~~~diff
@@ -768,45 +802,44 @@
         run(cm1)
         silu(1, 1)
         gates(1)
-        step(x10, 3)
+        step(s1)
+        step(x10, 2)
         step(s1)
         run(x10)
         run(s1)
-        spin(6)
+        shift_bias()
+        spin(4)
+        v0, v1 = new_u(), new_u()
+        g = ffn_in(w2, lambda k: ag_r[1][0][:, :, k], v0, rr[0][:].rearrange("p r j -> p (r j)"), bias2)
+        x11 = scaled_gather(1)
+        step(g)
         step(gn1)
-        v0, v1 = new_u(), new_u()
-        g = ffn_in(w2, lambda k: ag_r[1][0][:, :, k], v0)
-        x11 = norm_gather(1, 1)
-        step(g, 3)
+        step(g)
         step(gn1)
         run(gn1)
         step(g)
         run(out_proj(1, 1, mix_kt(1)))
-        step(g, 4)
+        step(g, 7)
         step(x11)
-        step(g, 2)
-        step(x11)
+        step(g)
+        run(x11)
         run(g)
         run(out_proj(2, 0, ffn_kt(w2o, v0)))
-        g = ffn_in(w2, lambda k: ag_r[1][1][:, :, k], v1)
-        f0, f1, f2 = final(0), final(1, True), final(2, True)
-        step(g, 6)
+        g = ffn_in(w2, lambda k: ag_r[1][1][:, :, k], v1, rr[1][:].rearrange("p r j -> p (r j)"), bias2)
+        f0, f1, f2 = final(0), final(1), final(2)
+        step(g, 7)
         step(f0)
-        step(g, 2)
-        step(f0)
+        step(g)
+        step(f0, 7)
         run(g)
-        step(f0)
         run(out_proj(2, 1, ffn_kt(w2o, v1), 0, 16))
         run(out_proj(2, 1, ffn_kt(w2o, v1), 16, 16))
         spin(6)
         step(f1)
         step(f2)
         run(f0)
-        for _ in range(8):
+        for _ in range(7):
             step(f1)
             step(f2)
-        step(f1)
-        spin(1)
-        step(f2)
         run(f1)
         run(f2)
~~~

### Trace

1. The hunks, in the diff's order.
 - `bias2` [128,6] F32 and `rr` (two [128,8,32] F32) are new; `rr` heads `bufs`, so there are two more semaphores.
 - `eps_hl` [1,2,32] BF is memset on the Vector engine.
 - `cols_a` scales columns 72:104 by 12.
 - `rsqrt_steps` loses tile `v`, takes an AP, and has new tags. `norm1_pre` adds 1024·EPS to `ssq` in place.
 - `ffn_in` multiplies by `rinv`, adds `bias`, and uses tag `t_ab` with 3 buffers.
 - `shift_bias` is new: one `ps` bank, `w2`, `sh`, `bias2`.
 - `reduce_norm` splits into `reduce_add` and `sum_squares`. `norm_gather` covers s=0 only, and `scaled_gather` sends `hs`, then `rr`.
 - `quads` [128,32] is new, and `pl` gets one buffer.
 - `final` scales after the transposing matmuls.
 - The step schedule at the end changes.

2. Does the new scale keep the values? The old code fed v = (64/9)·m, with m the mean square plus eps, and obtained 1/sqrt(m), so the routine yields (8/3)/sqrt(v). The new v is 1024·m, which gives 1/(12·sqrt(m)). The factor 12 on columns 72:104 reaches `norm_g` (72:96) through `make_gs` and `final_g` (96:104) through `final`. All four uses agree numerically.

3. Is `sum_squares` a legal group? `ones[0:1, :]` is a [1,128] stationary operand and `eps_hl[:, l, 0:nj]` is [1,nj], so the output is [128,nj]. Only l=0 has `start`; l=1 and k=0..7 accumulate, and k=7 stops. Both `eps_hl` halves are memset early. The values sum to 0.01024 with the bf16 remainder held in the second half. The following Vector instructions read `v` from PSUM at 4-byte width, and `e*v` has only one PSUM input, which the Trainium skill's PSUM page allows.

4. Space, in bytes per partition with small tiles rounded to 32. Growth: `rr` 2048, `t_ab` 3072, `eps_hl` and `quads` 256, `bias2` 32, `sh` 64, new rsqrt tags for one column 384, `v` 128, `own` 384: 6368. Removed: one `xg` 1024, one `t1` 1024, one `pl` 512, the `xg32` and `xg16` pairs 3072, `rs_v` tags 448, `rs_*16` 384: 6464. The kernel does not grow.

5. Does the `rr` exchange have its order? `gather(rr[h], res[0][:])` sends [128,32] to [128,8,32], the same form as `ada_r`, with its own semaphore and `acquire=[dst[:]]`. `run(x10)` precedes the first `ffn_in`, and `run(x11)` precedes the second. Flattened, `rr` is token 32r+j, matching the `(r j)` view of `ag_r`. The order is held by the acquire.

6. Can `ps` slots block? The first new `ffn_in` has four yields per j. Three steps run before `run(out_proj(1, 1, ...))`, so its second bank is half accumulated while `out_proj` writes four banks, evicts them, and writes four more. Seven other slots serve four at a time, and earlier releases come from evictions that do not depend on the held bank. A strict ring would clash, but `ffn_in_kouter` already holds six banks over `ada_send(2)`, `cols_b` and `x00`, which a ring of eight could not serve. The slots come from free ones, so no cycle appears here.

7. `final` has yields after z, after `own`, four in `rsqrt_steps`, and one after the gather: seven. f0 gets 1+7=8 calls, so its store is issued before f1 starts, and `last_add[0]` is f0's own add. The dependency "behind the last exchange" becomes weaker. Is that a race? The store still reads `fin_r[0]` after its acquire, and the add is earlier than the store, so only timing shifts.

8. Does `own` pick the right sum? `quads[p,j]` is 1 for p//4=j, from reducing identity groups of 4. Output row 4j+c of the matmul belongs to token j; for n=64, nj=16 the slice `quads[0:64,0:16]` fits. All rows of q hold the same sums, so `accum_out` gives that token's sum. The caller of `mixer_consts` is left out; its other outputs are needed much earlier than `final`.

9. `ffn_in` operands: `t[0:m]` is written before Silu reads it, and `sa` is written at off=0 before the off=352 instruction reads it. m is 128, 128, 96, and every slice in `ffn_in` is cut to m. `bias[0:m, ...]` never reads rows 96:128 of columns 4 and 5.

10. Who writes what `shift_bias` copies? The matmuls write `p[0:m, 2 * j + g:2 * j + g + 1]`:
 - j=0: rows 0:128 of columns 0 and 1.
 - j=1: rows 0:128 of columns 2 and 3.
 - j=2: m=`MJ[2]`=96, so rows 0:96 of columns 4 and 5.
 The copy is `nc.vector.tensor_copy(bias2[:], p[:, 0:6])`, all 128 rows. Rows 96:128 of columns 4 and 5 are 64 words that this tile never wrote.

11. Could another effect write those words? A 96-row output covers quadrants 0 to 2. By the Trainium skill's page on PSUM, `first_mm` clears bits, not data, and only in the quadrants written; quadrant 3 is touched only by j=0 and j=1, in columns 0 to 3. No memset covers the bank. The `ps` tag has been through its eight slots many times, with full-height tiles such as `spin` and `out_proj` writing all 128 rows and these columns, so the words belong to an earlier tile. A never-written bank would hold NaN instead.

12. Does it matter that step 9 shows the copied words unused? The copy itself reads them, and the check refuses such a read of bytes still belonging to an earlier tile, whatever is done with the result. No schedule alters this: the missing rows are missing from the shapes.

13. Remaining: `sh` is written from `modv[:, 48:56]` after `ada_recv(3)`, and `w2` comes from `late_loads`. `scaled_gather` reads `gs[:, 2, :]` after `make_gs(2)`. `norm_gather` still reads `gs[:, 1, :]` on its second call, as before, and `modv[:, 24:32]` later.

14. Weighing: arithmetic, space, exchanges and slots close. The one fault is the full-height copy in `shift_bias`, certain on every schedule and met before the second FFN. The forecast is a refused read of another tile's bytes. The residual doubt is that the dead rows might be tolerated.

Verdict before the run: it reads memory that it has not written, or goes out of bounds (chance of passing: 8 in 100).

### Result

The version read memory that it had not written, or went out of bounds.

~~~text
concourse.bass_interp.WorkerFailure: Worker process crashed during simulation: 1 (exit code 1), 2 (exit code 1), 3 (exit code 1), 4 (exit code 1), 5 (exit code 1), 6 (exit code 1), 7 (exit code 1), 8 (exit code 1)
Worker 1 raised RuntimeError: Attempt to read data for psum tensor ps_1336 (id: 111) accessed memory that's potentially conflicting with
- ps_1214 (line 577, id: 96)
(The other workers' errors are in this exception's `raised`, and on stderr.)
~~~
====================
Each line of the entries above that includes the string "every" should be copied out.

9. `ffn_in` operands: `t[0:m]` is written before Silu reads it, and `sa` is written at off=0 before the off=352 instruction reads it. m is 128, 128, 96, and every slice in `ffn_in` is cut to m. `bias[0:m, ...]` never reads rows 96:128 of columns 4 and 5.
14. Weighing: arithmetic, space, exchanges and slots close. The one fault is the full-height copy in `shift_bias`, certain on every schedule and met before the second FFN. The forecast is a refused read of another tile's bytes. The residual doubt is that the dead rows might be tolerated.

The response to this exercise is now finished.